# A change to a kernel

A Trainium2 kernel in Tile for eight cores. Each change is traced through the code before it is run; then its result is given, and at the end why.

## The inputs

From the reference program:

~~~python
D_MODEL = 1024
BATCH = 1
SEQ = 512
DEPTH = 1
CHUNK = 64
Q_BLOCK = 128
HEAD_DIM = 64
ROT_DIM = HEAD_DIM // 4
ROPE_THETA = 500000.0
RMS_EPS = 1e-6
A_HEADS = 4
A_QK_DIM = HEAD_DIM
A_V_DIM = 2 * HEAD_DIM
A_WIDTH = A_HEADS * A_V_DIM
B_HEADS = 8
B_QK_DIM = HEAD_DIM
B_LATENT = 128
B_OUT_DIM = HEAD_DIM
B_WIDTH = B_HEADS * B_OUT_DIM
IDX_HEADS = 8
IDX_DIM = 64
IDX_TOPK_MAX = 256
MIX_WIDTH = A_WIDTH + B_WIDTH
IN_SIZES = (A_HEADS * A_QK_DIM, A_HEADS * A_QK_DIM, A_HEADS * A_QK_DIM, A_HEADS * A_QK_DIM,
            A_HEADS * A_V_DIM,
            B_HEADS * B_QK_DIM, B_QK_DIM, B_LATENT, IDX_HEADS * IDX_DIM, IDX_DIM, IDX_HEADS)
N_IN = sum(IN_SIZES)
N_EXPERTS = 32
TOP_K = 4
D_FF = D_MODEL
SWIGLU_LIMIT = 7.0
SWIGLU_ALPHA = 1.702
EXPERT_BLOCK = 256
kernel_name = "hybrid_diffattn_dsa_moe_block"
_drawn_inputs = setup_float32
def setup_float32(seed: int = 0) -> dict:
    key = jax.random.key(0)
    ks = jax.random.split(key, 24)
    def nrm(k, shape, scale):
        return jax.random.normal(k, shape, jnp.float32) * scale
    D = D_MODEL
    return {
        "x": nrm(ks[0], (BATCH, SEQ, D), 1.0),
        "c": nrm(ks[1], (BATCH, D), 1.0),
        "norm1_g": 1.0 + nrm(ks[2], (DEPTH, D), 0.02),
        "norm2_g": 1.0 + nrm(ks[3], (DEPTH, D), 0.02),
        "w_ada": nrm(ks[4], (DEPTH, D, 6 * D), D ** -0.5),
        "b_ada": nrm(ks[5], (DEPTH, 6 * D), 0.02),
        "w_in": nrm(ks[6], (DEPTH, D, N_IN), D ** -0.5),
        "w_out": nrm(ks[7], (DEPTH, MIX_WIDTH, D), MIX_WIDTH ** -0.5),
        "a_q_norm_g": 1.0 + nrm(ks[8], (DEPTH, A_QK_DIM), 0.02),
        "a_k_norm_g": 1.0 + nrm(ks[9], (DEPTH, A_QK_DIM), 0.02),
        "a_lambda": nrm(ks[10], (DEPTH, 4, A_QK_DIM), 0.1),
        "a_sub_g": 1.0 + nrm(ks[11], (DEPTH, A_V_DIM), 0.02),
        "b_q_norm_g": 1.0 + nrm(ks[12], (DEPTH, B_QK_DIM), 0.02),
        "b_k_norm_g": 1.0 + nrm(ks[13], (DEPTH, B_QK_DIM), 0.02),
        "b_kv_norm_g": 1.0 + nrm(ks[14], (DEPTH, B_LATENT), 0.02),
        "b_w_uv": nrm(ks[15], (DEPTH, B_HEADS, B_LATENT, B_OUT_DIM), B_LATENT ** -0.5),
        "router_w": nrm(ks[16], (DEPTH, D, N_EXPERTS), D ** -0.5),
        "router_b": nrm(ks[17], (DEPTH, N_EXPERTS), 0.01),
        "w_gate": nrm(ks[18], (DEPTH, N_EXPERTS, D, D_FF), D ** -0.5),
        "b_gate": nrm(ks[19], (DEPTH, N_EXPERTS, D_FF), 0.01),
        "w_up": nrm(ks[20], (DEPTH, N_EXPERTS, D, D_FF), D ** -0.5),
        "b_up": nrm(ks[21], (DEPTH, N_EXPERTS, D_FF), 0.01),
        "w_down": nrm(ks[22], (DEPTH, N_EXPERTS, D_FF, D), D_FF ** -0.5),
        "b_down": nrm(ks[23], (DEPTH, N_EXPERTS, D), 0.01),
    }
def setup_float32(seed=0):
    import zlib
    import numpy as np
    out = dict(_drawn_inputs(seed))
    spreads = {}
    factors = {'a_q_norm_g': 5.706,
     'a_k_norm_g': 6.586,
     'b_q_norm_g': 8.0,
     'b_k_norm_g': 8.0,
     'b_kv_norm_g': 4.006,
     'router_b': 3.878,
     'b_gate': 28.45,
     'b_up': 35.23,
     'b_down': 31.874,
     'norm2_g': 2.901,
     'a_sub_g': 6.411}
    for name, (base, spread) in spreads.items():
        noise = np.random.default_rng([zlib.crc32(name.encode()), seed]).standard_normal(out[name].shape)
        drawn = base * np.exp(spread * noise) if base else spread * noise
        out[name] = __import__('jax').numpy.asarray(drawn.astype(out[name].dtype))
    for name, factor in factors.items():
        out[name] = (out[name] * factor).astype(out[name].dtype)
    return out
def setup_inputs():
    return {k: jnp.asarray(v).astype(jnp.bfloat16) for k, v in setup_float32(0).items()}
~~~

----

### Brief
Word for word, output all of the material above.

### Reply to the exercise
# A change to a kernel

A Trainium2 kernel in Tile for eight cores. Each change is traced through the code before it is run; then its result is given, and at the end why.

## The inputs

From the reference program:

~~~python
D_MODEL = 1024
BATCH = 1
SEQ = 512
DEPTH = 1
CHUNK = 64
Q_BLOCK = 128
HEAD_DIM = 64
ROT_DIM = HEAD_DIM // 4
ROPE_THETA = 500000.0
RMS_EPS = 1e-6
A_HEADS = 4
A_QK_DIM = HEAD_DIM
A_V_DIM = 2 * HEAD_DIM
A_WIDTH = A_HEADS * A_V_DIM
B_HEADS = 8
B_QK_DIM = HEAD_DIM
B_LATENT = 128
B_OUT_DIM = HEAD_DIM
B_WIDTH = B_HEADS * B_OUT_DIM
IDX_HEADS = 8
IDX_DIM = 64
IDX_TOPK_MAX = 256
MIX_WIDTH = A_WIDTH + B_WIDTH
IN_SIZES = (A_HEADS * A_QK_DIM, A_HEADS * A_QK_DIM, A_HEADS * A_QK_DIM, A_HEADS * A_QK_DIM,
            A_HEADS * A_V_DIM,
            B_HEADS * B_QK_DIM, B_QK_DIM, B_LATENT, IDX_HEADS * IDX_DIM, IDX_DIM, IDX_HEADS)
N_IN = sum(IN_SIZES)
N_EXPERTS = 32
TOP_K = 4
D_FF = D_MODEL
SWIGLU_LIMIT = 7.0
SWIGLU_ALPHA = 1.702
EXPERT_BLOCK = 256
kernel_name = "hybrid_diffattn_dsa_moe_block"
_drawn_inputs = setup_float32
def setup_float32(seed: int = 0) -> dict:
    key = jax.random.key(0)
    ks = jax.random.split(key, 24)
    def nrm(k, shape, scale):
        return jax.random.normal(k, shape, jnp.float32) * scale
    D = D_MODEL
    return {
        "x": nrm(ks[0], (BATCH, SEQ, D), 1.0),
        "c": nrm(ks[1], (BATCH, D), 1.0),
        "norm1_g": 1.0 + nrm(ks[2], (DEPTH, D), 0.02),
        "norm2_g": 1.0 + nrm(ks[3], (DEPTH, D), 0.02),
        "w_ada": nrm(ks[4], (DEPTH, D, 6 * D), D ** -0.5),
        "b_ada": nrm(ks[5], (DEPTH, 6 * D), 0.02),
        "w_in": nrm(ks[6], (DEPTH, D, N_IN), D ** -0.5),
        "w_out": nrm(ks[7], (DEPTH, MIX_WIDTH, D), MIX_WIDTH ** -0.5),
        "a_q_norm_g": 1.0 + nrm(ks[8], (DEPTH, A_QK_DIM), 0.02),
        "a_k_norm_g": 1.0 + nrm(ks[9], (DEPTH, A_QK_DIM), 0.02),
        "a_lambda": nrm(ks[10], (DEPTH, 4, A_QK_DIM), 0.1),
        "a_sub_g": 1.0 + nrm(ks[11], (DEPTH, A_V_DIM), 0.02),
        "b_q_norm_g": 1.0 + nrm(ks[12], (DEPTH, B_QK_DIM), 0.02),
        "b_k_norm_g": 1.0 + nrm(ks[13], (DEPTH, B_QK_DIM), 0.02),
        "b_kv_norm_g": 1.0 + nrm(ks[14], (DEPTH, B_LATENT), 0.02),
        "b_w_uv": nrm(ks[15], (DEPTH, B_HEADS, B_LATENT, B_OUT_DIM), B_LATENT ** -0.5),
        "router_w": nrm(ks[16], (DEPTH, D, N_EXPERTS), D ** -0.5),
        "router_b": nrm(ks[17], (DEPTH, N_EXPERTS), 0.01),
        "w_gate": nrm(ks[18], (DEPTH, N_EXPERTS, D, D_FF), D ** -0.5),
        "b_gate": nrm(ks[19], (DEPTH, N_EXPERTS, D_FF), 0.01),
        "w_up": nrm(ks[20], (DEPTH, N_EXPERTS, D, D_FF), D ** -0.5),
        "b_up": nrm(ks[21], (DEPTH, N_EXPERTS, D_FF), 0.01),
        "w_down": nrm(ks[22], (DEPTH, N_EXPERTS, D_FF, D), D_FF ** -0.5),
        "b_down": nrm(ks[23], (DEPTH, N_EXPERTS, D), 0.01),
    }
def setup_float32(seed=0):
    import zlib
    import numpy as np
    out = dict(_drawn_inputs(seed))
    spreads = {}
    factors = {'a_q_norm_g': 5.706,
     'a_k_norm_g': 6.586,
     'b_q_norm_g': 8.0,
     'b_k_norm_g': 8.0,
     'b_kv_norm_g': 4.006,
     'router_b': 3.878,
     'b_gate': 28.45,
     'b_up': 35.23,
     'b_down': 31.874,
     'norm2_g': 2.901,
     'a_sub_g': 6.411}
    for name, (base, spread) in spreads.items():
        noise = np.random.default_rng([zlib.crc32(name.encode()), seed]).standard_normal(out[name].shape)
        drawn = base * np.exp(spread * noise) if base else spread * noise
        out[name] = __import__('jax').numpy.asarray(drawn.astype(out[name].dtype))
    for name, factor in factors.items():
        out[name] = (out[name] * factor).astype(out[name].dtype)
    return out
def setup_inputs():
    return {k: jnp.asarray(v).astype(jnp.bfloat16) for k, v in setup_float32(0).items()}
~~~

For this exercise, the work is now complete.